- Task details -
Go through the data below and gather each line containing "gpsimd".

- - -

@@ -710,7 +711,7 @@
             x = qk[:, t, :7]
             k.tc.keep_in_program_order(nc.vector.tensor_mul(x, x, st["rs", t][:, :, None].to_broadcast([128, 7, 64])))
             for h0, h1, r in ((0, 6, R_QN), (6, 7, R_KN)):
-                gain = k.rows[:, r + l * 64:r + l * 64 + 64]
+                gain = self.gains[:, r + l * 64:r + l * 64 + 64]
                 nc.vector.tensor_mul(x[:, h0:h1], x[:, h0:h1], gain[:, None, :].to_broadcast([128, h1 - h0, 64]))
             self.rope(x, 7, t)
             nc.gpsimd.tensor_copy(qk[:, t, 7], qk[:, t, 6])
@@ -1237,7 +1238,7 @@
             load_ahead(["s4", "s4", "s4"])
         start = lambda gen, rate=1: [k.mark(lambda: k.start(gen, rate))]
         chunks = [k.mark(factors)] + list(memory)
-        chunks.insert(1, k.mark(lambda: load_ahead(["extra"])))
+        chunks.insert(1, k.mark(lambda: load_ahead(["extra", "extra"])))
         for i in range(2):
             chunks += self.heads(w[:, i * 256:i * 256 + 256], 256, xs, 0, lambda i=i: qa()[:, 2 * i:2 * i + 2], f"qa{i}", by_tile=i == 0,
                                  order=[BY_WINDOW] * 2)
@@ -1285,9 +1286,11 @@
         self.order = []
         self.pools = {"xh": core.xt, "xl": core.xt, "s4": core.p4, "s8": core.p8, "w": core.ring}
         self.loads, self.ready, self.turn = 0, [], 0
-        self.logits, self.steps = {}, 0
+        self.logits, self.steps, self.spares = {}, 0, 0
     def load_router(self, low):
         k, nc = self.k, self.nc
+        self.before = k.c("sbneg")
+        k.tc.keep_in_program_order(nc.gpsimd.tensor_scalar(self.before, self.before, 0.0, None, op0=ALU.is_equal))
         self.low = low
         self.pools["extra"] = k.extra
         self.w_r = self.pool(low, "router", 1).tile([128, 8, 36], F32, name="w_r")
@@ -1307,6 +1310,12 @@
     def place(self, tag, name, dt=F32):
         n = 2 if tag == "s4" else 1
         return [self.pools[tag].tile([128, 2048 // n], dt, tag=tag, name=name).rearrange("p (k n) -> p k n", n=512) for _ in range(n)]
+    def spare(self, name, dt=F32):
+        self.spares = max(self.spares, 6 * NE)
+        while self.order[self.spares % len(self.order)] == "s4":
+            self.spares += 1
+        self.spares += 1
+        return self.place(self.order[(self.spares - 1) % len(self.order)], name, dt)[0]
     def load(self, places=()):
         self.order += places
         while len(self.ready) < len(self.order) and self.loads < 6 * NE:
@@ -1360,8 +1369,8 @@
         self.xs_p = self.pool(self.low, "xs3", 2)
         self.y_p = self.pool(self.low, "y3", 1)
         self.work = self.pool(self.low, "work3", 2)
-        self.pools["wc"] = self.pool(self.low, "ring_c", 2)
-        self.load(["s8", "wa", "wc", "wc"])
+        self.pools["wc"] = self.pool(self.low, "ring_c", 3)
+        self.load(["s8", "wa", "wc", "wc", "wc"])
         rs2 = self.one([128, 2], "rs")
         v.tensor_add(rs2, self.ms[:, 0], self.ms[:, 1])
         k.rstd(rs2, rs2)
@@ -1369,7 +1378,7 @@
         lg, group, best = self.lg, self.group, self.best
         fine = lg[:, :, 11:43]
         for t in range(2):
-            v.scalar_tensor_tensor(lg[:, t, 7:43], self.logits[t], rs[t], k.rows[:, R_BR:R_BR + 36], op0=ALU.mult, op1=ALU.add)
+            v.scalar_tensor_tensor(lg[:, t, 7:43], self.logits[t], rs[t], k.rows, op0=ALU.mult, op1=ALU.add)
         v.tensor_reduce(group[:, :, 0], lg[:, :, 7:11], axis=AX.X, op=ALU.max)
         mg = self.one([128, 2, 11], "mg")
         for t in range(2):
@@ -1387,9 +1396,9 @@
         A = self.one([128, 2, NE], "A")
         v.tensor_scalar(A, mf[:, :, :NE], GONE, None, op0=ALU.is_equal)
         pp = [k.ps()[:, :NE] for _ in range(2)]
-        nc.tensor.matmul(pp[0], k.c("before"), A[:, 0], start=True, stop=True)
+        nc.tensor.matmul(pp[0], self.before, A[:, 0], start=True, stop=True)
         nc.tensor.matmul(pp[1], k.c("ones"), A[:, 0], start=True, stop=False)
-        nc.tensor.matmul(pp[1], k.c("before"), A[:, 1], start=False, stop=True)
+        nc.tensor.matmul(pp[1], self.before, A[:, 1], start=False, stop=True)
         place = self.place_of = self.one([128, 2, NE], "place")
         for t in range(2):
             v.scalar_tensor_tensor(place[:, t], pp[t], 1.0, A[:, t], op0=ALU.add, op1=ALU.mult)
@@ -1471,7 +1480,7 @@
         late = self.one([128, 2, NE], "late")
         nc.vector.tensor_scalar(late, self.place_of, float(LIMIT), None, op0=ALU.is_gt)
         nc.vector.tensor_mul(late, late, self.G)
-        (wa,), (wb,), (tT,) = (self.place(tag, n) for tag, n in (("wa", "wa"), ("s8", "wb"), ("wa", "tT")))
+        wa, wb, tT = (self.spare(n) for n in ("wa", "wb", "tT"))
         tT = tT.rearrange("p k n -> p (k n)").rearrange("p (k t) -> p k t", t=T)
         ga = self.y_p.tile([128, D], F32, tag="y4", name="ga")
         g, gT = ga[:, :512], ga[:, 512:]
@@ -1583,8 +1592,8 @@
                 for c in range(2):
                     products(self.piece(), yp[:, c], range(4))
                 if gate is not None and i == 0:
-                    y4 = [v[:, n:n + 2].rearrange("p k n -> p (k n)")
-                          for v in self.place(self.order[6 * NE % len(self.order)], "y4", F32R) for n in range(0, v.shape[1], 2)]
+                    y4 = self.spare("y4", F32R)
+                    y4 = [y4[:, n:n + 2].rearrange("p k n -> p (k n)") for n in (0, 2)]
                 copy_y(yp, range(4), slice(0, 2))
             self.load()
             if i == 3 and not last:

- - -

- Your solution -
             nc.gpsimd.tensor_copy(qk[:, t, 7], qk[:, t, 6])
+        k.tc.keep_in_program_order(nc.gpsimd.tensor_scalar(self.before, self.before, 0.0, None, op0=ALU.is_equal))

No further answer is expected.